• Work to complete: Only one stretch of the listing below is wanted. Begin at the line that has "is written out.", stop after the line that has "after each weight", and repeat every line in between exactly.
*** Listed records ***
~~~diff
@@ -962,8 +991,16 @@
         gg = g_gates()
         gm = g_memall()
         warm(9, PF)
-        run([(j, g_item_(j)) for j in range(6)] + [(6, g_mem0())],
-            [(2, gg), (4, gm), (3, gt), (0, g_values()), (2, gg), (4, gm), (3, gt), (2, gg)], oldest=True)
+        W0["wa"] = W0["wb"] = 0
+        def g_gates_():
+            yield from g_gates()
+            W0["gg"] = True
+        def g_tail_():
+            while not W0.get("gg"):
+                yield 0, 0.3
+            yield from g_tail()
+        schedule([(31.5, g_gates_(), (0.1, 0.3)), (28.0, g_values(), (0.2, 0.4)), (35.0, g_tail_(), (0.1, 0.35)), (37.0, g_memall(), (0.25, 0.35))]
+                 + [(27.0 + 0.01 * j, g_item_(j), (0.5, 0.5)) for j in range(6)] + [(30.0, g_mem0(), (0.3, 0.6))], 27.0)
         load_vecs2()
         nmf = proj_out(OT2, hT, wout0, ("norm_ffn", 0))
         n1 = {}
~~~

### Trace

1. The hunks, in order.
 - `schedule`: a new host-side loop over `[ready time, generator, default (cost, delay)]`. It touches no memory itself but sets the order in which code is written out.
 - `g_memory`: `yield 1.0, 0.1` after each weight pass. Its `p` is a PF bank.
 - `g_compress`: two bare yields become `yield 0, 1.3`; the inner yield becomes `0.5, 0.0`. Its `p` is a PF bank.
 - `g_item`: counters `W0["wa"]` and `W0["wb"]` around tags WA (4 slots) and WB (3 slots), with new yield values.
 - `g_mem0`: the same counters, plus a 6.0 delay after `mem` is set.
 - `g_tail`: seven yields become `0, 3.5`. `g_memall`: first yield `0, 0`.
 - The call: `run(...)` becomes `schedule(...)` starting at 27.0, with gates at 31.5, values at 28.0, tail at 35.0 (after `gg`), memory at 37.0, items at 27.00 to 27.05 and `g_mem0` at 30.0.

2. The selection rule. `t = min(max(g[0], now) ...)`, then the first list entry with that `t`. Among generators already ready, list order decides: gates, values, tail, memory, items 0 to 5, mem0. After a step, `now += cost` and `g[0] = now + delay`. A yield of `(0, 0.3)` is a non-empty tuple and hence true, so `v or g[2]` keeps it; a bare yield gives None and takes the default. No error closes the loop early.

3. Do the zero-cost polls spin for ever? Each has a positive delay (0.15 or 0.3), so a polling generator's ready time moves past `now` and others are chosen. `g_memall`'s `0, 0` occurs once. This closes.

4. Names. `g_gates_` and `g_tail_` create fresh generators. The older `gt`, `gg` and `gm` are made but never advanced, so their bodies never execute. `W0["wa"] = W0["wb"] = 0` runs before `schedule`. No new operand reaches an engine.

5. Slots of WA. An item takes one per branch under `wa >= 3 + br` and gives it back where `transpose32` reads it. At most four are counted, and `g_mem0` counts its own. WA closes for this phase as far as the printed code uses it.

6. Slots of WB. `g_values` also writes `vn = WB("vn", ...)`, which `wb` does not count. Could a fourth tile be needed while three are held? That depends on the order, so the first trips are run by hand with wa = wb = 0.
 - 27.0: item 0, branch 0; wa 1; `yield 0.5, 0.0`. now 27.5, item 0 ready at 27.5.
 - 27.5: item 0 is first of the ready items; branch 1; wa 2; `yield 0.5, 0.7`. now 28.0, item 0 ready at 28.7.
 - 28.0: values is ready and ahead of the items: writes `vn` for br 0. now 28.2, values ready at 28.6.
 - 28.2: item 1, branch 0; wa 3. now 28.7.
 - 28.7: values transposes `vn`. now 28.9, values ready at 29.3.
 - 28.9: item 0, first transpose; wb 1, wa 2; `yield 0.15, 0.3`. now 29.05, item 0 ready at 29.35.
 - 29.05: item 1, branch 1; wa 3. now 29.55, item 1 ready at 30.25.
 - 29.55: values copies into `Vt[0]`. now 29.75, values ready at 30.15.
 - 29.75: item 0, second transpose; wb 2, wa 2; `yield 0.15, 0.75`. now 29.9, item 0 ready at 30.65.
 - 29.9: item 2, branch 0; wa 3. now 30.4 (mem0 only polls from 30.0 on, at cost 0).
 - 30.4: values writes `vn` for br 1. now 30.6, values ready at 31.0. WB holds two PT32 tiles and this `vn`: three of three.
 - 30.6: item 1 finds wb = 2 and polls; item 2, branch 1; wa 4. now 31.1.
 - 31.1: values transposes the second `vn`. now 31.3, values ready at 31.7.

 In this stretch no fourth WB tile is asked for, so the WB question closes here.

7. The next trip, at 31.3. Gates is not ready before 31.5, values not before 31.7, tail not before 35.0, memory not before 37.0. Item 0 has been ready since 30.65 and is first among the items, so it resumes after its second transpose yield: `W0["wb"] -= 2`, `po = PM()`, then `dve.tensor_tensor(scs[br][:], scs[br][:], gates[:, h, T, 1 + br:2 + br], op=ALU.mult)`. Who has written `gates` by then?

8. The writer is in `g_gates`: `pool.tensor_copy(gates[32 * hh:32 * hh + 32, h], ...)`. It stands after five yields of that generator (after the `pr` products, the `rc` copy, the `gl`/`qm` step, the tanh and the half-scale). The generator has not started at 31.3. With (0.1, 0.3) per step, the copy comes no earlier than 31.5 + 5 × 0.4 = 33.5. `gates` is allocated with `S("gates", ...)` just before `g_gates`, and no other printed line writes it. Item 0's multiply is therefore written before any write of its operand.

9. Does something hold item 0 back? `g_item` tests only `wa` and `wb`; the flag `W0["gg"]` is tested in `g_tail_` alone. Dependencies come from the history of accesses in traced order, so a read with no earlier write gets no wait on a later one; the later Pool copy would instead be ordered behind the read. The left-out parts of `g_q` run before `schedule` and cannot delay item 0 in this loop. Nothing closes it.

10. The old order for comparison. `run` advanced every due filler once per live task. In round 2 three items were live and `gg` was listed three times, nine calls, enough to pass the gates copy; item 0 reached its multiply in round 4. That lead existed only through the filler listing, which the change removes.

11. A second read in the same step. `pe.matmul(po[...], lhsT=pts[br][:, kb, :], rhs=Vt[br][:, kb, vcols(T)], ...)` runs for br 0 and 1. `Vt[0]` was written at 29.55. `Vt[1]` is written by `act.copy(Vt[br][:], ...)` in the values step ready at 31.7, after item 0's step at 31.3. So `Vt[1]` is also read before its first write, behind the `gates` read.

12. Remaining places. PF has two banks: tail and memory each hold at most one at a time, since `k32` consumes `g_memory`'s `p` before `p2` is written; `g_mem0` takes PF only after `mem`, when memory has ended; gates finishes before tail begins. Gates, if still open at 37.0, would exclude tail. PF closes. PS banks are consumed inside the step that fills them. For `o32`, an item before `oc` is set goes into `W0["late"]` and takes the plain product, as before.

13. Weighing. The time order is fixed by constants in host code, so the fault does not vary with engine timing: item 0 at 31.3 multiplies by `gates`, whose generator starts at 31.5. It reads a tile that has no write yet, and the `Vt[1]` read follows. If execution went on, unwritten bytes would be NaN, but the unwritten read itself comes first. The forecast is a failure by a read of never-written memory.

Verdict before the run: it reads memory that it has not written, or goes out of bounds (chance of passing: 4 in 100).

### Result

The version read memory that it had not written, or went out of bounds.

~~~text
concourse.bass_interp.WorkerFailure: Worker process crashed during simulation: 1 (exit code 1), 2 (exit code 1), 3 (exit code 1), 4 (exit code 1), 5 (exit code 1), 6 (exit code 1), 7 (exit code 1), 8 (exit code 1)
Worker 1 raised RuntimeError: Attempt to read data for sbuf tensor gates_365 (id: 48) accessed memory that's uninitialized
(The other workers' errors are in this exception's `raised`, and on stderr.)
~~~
*** End of Listed records ***
*** Listed records ***
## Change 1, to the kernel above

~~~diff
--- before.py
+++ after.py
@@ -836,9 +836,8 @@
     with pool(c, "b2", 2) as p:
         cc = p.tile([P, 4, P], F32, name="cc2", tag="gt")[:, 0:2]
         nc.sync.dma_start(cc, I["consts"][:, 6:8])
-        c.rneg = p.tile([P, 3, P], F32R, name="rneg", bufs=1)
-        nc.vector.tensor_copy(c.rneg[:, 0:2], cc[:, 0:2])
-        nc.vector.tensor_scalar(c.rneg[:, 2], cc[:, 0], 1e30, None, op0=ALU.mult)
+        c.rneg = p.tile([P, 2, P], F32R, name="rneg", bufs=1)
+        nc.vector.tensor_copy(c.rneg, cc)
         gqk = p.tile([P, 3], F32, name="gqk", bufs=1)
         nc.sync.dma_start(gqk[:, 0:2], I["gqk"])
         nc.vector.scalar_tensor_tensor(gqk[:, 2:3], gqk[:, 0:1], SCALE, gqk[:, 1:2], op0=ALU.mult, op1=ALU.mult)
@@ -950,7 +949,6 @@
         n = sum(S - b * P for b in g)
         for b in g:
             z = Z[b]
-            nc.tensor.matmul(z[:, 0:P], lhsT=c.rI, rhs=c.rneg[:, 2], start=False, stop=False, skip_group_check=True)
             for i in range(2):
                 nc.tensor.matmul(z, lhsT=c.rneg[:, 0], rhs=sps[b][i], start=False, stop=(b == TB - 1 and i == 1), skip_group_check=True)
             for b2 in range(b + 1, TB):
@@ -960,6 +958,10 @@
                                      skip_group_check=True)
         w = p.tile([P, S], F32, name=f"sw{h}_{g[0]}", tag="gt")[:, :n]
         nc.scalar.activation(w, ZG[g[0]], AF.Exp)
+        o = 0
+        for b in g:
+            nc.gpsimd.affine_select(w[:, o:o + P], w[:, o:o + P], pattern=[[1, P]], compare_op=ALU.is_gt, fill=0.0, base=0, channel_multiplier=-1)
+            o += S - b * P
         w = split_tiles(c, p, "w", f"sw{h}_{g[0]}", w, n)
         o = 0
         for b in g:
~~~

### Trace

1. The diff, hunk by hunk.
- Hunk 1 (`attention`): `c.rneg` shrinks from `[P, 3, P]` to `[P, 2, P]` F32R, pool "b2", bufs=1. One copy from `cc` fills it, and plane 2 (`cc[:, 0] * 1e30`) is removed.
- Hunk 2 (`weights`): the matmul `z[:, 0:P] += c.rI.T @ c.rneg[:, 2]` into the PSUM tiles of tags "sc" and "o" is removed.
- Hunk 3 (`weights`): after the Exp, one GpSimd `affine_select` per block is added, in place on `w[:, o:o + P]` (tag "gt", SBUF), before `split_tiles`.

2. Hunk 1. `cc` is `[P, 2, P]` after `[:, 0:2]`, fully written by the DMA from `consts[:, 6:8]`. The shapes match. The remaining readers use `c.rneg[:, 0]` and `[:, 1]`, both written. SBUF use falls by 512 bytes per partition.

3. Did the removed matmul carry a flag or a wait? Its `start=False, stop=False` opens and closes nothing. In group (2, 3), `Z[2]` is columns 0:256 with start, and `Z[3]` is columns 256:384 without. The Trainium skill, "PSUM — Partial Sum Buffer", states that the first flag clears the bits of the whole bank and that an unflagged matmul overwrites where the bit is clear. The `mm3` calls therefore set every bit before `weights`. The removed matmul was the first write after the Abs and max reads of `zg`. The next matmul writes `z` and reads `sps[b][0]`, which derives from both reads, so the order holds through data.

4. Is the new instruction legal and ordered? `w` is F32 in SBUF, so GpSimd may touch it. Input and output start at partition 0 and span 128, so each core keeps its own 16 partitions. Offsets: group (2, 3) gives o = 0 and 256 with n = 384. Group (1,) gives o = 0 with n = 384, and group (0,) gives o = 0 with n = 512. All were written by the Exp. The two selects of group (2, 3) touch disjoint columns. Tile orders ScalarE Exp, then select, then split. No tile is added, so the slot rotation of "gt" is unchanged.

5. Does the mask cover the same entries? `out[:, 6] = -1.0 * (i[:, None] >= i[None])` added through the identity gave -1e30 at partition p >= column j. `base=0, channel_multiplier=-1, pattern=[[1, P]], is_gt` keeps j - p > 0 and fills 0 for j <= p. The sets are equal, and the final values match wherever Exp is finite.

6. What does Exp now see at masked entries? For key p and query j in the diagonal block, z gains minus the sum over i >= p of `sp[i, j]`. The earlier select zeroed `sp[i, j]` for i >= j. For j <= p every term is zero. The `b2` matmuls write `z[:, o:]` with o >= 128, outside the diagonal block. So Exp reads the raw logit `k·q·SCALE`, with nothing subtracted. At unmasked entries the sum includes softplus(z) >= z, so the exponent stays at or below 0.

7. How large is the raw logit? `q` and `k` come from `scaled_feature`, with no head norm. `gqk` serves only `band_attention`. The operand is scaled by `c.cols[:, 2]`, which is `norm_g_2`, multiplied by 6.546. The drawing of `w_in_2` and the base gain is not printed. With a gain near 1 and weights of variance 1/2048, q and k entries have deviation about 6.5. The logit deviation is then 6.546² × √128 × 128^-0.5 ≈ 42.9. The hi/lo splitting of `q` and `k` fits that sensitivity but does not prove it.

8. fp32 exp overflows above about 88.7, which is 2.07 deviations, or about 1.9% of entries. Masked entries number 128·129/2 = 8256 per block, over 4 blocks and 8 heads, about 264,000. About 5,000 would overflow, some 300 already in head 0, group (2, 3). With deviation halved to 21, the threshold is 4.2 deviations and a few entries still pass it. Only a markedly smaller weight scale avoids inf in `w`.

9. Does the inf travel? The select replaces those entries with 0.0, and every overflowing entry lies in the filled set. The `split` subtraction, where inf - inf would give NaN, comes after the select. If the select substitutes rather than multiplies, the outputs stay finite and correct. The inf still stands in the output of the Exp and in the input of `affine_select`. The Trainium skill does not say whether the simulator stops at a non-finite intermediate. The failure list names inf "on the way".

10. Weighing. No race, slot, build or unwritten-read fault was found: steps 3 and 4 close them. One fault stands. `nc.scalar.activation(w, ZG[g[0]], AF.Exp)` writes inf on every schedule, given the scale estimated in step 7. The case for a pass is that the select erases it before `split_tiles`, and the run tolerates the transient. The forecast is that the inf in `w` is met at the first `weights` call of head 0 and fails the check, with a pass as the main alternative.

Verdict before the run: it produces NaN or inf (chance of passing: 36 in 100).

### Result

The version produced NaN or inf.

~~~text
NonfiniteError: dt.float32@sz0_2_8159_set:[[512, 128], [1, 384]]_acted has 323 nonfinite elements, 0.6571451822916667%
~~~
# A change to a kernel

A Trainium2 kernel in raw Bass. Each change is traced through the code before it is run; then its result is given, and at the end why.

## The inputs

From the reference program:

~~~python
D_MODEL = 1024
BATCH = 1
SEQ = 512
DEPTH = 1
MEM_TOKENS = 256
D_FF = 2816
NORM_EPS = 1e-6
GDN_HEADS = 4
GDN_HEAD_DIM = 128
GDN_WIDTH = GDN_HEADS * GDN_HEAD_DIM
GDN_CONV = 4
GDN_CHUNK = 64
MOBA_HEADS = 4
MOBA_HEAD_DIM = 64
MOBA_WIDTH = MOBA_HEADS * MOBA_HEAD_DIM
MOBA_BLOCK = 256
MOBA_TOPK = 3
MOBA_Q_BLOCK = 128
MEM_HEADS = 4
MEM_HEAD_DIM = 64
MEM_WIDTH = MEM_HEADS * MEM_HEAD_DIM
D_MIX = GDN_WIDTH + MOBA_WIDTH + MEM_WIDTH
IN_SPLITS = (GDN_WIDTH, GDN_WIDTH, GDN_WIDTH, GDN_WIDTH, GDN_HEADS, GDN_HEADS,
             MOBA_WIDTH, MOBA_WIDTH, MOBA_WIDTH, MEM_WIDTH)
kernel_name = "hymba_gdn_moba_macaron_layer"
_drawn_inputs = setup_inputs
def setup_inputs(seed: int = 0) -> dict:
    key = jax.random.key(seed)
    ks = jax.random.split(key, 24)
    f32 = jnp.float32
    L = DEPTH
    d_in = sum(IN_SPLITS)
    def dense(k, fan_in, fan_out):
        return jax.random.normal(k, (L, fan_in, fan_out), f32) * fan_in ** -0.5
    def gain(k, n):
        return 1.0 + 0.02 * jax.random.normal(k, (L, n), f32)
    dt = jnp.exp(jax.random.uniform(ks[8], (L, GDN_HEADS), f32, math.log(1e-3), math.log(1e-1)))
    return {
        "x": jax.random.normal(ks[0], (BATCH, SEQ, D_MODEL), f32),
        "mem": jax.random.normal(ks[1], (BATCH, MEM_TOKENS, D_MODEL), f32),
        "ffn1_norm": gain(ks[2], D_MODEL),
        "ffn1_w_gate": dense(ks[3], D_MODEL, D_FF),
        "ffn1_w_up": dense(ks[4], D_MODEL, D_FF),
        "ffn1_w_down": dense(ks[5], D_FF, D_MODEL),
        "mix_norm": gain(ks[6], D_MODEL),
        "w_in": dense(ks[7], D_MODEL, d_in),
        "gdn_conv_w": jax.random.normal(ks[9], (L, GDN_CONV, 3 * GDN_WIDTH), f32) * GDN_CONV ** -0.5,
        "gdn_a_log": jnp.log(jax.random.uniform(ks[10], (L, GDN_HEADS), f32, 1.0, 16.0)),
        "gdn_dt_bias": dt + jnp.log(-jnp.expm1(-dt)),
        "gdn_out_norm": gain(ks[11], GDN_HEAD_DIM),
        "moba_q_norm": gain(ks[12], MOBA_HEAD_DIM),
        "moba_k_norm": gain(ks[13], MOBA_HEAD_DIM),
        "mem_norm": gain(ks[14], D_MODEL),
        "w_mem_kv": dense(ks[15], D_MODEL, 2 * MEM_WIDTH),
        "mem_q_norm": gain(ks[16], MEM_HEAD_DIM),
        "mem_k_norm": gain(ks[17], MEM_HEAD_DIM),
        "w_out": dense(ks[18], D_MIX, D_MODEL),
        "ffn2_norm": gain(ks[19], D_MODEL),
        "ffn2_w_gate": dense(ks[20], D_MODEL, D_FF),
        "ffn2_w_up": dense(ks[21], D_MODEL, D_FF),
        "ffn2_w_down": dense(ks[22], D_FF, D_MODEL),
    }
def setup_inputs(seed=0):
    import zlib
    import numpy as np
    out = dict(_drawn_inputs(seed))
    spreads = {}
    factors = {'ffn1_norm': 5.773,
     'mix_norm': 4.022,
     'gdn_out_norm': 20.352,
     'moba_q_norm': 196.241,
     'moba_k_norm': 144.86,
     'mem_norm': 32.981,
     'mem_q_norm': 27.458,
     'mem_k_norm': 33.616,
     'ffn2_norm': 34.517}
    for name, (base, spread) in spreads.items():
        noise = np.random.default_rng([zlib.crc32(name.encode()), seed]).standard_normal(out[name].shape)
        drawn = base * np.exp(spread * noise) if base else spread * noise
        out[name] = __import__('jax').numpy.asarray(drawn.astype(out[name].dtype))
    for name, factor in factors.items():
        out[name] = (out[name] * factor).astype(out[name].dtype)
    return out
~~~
*** End of Listed records ***
*** Listed records ***
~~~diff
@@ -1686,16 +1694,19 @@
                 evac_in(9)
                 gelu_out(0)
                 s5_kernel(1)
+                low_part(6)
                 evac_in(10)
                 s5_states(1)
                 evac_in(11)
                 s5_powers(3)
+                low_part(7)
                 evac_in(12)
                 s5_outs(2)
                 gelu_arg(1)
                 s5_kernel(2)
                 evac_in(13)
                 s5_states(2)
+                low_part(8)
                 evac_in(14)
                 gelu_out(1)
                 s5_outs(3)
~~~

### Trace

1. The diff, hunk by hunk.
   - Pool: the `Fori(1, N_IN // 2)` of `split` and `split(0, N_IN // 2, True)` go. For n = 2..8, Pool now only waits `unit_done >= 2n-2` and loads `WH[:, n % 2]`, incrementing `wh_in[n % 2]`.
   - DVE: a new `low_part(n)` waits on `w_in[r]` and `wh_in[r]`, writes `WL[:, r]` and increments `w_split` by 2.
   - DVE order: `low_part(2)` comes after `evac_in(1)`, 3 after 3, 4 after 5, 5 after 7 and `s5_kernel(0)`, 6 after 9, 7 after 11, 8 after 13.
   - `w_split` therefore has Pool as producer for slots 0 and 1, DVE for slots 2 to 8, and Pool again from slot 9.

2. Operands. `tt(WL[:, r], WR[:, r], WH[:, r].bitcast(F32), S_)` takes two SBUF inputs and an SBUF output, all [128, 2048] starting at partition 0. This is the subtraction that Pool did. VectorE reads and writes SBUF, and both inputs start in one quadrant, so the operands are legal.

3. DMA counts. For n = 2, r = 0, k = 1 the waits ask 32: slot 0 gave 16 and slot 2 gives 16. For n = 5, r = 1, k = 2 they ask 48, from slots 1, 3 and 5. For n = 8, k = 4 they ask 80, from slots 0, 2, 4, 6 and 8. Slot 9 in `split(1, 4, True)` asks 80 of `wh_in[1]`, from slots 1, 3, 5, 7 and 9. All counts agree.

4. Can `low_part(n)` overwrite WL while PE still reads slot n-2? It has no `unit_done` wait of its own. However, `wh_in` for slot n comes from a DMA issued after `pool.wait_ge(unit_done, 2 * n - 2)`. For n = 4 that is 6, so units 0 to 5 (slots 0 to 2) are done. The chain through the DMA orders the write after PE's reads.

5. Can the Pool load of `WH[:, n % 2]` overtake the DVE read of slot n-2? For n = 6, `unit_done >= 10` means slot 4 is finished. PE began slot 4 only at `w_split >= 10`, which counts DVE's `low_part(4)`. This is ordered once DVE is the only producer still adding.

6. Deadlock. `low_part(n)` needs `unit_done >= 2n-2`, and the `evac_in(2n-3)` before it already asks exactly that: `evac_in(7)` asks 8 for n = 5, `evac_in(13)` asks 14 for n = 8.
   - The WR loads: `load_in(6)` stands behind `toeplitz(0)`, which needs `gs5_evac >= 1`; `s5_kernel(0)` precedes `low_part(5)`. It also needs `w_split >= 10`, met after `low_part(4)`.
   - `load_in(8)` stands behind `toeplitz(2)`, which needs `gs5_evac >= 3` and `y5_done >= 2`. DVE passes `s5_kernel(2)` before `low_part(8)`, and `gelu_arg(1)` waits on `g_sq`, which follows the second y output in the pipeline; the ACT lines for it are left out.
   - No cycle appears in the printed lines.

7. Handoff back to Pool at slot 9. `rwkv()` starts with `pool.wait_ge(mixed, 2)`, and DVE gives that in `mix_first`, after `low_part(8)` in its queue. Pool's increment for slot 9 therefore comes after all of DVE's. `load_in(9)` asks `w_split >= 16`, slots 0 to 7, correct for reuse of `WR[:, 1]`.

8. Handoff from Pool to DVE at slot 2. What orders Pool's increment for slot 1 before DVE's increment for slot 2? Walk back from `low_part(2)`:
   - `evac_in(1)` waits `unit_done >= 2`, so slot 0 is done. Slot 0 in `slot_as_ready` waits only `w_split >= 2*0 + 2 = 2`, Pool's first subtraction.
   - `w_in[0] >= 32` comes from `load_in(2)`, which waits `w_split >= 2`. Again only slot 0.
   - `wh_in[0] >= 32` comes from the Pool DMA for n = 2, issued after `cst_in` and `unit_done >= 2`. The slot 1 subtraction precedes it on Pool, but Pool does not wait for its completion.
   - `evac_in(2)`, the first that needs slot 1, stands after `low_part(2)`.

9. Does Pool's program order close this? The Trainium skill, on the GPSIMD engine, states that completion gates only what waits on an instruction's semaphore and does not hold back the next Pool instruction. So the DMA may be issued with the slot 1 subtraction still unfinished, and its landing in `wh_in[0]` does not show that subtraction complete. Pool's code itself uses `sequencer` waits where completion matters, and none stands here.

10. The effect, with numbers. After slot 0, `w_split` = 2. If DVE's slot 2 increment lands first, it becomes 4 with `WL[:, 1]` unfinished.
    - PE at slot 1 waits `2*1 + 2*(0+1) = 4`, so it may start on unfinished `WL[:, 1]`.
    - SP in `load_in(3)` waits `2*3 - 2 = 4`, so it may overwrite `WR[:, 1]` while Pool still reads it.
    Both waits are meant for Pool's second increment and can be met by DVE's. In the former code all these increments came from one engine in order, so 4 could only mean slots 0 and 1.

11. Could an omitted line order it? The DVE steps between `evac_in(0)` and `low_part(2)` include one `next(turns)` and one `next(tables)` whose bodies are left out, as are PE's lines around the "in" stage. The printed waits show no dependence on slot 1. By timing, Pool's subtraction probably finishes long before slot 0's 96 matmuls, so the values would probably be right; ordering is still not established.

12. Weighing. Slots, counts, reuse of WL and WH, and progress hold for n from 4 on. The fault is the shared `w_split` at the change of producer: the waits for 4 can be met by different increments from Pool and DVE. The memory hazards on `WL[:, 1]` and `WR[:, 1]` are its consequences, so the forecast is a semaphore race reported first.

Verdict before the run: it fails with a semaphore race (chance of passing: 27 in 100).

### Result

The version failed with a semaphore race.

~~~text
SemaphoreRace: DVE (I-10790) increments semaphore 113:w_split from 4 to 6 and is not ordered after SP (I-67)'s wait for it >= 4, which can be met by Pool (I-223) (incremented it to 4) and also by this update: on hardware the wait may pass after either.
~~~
*** End of Listed records ***
• Solution:
 - `schedule`: a new host-side loop over `[ready time, generator, default (cost, delay)]`. It touches no memory itself but sets the order in which code is written out.
 - `g_memory`: `yield 1.0, 0.1` after each weight pass. Its `p` is a PF bank.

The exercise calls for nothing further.